== Data ==

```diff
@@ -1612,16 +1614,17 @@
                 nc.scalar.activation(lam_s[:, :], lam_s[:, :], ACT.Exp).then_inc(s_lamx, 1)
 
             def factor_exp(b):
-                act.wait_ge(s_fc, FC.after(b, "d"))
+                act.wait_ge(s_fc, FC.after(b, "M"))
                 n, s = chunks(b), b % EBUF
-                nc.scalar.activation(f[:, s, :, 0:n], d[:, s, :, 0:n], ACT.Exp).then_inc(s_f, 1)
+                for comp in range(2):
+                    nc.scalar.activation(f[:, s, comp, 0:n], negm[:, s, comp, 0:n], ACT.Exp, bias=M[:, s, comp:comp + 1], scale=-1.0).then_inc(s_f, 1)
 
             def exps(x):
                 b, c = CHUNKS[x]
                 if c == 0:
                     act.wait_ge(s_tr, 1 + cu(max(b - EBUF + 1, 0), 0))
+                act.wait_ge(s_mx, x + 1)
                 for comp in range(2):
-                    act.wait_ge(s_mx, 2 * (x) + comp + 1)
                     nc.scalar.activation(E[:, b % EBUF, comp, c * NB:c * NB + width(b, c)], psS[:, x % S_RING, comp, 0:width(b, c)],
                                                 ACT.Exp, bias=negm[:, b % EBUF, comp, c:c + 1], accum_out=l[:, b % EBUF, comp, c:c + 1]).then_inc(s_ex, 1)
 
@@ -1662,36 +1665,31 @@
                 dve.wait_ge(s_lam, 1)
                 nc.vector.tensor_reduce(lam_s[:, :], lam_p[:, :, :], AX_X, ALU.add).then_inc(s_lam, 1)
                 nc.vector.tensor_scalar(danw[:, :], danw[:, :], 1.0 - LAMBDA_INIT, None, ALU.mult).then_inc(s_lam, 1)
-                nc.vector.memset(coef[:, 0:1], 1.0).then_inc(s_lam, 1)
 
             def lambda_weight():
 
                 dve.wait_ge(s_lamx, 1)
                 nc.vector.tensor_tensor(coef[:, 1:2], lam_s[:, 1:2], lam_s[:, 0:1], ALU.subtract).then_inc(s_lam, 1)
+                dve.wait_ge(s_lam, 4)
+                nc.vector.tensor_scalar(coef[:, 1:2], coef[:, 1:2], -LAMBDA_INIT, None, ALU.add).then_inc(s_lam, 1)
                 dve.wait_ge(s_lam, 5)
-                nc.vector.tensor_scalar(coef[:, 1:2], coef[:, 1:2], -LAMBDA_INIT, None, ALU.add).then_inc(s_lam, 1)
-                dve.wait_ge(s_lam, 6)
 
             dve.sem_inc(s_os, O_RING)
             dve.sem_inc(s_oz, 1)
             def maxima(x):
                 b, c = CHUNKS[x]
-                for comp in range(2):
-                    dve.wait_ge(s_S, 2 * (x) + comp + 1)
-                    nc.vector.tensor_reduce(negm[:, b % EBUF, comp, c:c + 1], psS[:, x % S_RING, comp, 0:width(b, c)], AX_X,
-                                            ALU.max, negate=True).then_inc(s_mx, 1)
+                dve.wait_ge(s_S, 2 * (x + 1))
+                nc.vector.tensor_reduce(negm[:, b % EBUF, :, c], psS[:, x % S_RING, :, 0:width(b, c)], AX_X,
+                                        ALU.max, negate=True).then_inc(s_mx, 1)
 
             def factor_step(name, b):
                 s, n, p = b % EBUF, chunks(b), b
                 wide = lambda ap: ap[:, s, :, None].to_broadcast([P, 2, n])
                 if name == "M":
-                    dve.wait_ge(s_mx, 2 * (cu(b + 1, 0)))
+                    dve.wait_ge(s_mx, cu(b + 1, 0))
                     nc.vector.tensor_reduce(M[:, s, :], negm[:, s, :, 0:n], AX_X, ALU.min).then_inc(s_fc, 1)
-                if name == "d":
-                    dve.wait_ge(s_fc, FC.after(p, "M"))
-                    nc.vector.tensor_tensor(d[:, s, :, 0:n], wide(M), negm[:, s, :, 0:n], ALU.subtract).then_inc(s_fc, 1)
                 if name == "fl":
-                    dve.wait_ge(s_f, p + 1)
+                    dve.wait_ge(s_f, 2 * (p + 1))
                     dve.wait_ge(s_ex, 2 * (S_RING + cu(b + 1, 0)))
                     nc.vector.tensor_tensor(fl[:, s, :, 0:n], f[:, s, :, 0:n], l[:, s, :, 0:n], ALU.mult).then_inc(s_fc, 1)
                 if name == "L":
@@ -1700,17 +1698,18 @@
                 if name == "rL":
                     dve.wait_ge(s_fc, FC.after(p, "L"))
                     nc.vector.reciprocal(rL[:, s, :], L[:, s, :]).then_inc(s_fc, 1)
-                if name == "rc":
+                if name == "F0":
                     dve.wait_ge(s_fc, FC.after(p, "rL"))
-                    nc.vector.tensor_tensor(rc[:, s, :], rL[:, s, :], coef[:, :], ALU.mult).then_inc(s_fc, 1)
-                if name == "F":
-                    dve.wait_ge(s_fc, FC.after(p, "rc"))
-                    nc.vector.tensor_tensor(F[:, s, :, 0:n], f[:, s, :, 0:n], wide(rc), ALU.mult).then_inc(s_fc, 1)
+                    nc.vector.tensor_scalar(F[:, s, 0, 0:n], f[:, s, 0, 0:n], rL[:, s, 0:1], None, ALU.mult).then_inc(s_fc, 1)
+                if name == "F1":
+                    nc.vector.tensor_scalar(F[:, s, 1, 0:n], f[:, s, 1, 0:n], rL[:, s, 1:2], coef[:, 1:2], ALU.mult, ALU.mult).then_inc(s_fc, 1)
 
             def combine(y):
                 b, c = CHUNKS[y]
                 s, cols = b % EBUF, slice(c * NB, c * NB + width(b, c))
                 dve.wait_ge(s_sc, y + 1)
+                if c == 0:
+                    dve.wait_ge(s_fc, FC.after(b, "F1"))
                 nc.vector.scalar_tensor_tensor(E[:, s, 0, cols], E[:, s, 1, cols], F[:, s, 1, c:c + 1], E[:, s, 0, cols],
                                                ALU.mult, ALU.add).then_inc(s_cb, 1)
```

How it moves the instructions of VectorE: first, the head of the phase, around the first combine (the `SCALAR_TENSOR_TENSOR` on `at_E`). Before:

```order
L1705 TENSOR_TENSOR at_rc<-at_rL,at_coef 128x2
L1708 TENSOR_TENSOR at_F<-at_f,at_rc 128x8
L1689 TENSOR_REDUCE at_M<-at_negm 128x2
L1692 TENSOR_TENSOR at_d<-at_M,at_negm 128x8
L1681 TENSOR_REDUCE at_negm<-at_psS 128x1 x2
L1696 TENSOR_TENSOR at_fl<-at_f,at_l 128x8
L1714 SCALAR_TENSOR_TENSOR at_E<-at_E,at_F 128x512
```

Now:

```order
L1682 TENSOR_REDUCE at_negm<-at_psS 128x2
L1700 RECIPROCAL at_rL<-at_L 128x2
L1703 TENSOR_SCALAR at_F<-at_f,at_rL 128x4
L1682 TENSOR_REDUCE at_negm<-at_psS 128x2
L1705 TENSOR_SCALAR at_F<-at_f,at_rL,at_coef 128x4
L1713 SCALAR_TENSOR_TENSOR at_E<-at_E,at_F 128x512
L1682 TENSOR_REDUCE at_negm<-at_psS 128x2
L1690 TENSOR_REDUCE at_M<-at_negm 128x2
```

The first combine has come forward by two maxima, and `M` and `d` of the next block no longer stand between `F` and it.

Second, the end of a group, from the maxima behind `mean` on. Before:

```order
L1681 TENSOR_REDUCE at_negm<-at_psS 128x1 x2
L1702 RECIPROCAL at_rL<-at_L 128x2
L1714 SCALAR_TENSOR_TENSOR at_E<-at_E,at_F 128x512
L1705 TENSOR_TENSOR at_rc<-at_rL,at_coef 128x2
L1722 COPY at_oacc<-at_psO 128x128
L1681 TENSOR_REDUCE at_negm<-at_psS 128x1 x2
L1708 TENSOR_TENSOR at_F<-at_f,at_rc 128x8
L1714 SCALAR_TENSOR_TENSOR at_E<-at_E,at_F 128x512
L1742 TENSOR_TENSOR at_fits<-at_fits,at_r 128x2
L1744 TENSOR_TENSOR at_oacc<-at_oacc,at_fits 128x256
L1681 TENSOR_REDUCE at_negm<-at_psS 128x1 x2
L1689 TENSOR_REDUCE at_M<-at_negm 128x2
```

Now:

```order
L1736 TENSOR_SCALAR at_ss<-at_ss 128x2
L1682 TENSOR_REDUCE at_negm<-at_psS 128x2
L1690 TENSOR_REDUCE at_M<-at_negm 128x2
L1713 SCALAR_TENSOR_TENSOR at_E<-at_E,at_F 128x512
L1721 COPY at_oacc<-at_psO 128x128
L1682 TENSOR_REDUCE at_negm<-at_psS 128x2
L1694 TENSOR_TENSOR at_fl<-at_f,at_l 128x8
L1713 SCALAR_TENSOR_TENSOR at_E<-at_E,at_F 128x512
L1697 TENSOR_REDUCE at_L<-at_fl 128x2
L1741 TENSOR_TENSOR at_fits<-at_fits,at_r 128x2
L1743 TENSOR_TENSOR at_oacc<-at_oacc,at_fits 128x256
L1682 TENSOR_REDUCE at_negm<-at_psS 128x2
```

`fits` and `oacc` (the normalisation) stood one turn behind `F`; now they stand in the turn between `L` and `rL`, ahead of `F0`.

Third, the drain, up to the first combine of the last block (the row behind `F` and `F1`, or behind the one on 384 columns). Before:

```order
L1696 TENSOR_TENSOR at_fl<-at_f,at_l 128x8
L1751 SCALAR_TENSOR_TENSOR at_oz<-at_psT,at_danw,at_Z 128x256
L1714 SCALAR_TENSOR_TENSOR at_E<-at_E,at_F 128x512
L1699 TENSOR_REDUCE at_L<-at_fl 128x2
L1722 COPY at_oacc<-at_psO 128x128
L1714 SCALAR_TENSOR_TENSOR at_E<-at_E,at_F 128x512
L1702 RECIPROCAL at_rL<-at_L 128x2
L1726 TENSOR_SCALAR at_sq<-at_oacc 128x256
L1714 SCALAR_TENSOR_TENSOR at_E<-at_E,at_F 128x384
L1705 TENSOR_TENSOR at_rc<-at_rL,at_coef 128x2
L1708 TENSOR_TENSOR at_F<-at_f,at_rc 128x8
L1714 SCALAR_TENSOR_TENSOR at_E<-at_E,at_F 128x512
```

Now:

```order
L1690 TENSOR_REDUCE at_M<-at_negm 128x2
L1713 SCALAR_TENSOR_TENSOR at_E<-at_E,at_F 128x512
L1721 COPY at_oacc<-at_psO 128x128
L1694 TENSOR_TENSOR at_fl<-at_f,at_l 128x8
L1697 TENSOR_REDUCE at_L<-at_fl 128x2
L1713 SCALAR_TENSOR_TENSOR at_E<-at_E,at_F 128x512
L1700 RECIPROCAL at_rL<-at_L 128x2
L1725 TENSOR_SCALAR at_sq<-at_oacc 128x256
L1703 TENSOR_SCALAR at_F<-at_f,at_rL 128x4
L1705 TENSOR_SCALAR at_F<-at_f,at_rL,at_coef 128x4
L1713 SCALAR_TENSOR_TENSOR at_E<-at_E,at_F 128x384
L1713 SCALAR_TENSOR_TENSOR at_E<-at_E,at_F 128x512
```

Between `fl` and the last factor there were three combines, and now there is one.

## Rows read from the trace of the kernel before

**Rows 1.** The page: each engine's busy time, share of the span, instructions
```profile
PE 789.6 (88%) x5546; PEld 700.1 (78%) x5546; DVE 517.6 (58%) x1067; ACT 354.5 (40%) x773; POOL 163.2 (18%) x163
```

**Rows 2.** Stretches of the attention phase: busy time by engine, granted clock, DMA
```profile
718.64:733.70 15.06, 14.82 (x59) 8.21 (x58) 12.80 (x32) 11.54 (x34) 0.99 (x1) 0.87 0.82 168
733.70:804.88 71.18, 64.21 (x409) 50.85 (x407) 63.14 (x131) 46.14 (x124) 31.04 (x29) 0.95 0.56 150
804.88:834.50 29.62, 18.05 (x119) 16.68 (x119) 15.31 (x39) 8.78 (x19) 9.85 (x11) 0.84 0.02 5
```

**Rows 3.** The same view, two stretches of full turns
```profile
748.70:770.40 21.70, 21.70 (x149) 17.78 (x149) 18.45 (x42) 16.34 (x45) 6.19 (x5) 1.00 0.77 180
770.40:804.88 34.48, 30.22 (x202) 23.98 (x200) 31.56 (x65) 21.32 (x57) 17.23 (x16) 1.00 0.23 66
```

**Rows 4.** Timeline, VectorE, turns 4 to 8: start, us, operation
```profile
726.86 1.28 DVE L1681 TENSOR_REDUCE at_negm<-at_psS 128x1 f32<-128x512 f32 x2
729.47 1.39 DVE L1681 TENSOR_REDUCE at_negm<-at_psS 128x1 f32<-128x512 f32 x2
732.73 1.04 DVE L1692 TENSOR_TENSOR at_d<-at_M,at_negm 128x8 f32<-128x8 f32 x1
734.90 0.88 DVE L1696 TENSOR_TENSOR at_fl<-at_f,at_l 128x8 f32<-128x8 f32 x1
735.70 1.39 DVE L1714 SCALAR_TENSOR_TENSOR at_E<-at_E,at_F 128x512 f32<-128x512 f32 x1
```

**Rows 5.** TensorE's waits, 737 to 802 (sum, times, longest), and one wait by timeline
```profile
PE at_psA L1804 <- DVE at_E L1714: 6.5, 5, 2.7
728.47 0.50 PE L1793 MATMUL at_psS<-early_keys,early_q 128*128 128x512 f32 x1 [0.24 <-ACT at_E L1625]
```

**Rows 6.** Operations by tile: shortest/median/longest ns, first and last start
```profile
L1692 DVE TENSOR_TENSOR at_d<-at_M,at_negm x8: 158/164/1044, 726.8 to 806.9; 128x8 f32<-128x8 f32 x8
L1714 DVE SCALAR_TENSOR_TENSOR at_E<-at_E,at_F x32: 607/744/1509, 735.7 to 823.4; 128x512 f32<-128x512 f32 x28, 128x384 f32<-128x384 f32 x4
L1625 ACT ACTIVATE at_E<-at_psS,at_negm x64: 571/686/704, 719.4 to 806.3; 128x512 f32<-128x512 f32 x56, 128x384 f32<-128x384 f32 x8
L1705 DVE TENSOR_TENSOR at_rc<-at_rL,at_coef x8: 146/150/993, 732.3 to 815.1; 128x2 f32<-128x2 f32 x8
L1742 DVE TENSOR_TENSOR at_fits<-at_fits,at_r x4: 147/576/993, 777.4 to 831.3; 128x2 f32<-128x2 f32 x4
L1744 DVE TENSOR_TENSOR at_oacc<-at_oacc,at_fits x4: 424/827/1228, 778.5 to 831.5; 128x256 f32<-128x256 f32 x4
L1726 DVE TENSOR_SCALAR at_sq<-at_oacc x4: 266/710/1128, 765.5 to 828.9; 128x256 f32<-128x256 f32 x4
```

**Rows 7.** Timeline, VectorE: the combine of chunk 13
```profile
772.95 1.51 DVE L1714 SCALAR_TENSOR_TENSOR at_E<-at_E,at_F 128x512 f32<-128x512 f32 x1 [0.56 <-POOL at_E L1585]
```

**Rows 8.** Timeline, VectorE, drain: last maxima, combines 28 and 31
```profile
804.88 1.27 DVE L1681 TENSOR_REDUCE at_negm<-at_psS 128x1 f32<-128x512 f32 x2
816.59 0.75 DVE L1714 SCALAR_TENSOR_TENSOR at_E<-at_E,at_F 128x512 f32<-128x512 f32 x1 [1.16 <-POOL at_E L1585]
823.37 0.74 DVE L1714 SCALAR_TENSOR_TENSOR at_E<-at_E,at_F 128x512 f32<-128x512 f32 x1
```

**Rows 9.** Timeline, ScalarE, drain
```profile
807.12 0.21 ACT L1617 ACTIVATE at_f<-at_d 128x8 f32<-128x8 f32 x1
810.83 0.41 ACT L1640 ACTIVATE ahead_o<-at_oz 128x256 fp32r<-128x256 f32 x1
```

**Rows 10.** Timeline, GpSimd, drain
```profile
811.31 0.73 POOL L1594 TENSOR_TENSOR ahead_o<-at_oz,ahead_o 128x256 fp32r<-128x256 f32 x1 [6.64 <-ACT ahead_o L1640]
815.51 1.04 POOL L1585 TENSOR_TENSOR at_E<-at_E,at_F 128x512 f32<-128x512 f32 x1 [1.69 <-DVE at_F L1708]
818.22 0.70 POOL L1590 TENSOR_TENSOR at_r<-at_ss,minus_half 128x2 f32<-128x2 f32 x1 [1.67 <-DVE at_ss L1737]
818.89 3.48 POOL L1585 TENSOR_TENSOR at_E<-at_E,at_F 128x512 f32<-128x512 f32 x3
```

===

[What is expected]:
Going through the entries above, count each line that has the word "stand" and report only the count.

[Answer space]:
2